- What is needed -
With the first line below as the start and the line containing "the write of" as the end, copy every line between them exactly, ends included.

======

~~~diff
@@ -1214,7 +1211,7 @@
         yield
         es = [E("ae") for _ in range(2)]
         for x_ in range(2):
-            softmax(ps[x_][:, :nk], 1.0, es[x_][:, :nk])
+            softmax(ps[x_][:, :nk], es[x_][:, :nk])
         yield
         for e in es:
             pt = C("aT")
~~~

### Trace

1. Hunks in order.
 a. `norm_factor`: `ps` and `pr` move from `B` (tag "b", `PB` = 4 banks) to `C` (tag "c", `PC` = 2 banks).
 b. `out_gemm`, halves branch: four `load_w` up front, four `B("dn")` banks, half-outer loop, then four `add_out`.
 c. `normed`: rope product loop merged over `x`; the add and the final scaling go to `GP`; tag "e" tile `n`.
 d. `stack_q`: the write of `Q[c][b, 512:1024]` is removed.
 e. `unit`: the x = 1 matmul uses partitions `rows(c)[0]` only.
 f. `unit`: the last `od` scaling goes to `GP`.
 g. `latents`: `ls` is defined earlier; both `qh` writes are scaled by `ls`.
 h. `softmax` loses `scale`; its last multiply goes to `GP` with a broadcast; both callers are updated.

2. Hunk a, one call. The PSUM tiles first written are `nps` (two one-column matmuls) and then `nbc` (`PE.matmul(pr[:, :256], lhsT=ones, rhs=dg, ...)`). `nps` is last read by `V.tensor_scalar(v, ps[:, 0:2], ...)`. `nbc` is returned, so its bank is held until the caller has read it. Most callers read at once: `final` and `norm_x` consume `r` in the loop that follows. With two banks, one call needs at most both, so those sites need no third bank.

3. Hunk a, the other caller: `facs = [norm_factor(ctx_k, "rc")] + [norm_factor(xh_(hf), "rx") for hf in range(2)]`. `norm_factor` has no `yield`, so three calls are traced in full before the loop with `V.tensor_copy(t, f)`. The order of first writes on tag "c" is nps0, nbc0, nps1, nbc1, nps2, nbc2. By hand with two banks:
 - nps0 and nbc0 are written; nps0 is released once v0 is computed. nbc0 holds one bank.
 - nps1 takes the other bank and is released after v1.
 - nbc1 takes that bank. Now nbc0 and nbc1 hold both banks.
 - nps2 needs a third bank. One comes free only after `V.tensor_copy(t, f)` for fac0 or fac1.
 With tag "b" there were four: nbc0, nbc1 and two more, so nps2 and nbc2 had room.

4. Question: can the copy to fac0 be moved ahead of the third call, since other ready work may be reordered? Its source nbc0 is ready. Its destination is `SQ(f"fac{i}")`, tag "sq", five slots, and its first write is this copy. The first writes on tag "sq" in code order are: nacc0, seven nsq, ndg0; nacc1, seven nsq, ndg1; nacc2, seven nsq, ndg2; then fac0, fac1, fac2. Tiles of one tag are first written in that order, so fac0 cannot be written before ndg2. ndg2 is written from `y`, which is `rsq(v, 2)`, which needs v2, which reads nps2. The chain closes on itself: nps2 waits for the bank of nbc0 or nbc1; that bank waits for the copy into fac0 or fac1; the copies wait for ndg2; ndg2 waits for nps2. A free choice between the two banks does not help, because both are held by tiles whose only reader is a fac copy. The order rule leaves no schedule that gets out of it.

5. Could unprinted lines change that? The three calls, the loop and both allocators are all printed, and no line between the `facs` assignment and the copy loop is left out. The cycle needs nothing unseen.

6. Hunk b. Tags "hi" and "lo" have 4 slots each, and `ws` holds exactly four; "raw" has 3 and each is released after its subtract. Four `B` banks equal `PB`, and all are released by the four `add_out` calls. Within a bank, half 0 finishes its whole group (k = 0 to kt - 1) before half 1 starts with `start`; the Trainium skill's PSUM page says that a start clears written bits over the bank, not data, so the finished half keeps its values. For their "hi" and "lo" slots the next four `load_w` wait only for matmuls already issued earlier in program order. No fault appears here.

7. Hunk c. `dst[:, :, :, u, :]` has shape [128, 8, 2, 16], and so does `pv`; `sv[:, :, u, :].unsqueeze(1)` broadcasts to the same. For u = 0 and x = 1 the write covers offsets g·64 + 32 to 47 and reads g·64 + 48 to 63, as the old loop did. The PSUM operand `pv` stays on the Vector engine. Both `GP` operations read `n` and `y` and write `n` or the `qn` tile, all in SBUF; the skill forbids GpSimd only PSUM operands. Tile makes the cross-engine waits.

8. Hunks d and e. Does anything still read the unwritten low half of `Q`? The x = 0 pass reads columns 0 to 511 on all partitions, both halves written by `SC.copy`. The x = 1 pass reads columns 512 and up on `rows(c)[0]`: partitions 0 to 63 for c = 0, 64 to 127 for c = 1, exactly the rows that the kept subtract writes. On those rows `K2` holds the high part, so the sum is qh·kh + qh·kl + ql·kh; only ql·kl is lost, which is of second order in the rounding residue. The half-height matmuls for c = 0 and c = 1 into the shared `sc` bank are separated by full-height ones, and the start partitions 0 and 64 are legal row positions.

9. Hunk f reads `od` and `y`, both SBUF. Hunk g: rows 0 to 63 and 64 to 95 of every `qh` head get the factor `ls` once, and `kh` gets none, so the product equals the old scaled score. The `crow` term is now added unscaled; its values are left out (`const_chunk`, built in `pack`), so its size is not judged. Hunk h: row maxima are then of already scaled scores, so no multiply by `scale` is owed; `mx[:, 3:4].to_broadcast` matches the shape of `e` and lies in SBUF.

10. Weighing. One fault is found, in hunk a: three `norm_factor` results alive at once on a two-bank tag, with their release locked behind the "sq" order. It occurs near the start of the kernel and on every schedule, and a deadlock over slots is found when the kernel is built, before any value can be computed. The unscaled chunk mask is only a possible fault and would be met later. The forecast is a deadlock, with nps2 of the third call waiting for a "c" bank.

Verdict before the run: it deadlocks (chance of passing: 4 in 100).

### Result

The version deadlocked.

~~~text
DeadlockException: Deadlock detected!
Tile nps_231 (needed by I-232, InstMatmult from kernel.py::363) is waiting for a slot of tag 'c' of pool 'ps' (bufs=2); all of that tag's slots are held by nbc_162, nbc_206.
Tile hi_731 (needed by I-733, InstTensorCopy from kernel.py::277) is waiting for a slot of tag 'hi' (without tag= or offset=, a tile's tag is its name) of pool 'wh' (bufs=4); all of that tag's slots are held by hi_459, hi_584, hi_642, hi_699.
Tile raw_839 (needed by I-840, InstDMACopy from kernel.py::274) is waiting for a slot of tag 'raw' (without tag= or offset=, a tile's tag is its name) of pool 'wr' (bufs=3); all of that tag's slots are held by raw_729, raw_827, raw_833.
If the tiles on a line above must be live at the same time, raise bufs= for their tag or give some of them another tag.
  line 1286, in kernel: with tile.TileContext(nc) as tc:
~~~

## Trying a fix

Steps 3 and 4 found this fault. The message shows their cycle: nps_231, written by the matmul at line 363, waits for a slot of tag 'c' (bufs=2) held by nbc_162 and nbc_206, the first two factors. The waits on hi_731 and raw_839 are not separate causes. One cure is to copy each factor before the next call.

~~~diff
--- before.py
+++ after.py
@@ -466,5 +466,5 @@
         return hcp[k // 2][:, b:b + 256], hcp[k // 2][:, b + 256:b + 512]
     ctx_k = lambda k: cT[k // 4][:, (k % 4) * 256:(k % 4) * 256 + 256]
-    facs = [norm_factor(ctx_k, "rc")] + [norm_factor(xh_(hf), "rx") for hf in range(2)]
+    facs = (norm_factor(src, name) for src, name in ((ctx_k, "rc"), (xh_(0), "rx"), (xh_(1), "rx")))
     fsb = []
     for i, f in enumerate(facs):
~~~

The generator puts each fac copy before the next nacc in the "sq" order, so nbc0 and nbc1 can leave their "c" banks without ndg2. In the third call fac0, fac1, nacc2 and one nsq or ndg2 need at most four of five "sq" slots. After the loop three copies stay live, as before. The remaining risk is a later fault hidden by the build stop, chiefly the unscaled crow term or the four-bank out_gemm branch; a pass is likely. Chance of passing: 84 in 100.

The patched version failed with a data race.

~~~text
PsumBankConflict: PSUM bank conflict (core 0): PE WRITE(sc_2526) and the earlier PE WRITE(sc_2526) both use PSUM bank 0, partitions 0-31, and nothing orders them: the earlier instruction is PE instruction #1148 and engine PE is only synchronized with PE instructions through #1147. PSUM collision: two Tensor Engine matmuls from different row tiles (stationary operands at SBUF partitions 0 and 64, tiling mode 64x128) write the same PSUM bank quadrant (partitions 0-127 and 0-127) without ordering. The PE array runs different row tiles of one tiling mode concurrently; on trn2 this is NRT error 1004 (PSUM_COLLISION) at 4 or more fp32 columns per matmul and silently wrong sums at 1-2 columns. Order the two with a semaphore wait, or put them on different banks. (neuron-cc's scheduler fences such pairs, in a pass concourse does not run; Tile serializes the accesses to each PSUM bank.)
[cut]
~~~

======

- Your solution -
~~~diff
@@ -1214,7 +1211,7 @@
         yield
         es = [E("ae") for _ in range(2)]
         for x_ in range(2):
-            softmax(ps[x_][:, :nk], 1.0, es[x_][:, :nk])
+            softmax(ps[x_][:, :nk], es[x_][:, :nk])
         yield
         for e in es:
             pt = C("aT")
~~~

### Trace

1. Hunks in order.
 a. `norm_factor`: `ps` and `pr` move from `B` (tag "b", `PB` = 4 banks) to `C` (tag "c", `PC` = 2 banks).
 b. `out_gemm`, halves branch: four `load_w` up front, four `B("dn")` banks, half-outer loop, then four `add_out`.
 c. `normed`: rope product loop merged over `x`; the add and the final scaling go to `GP`; tag "e" tile `n`.
 d. `stack_q`: the write of `Q[c][b, 512:1024]` is removed.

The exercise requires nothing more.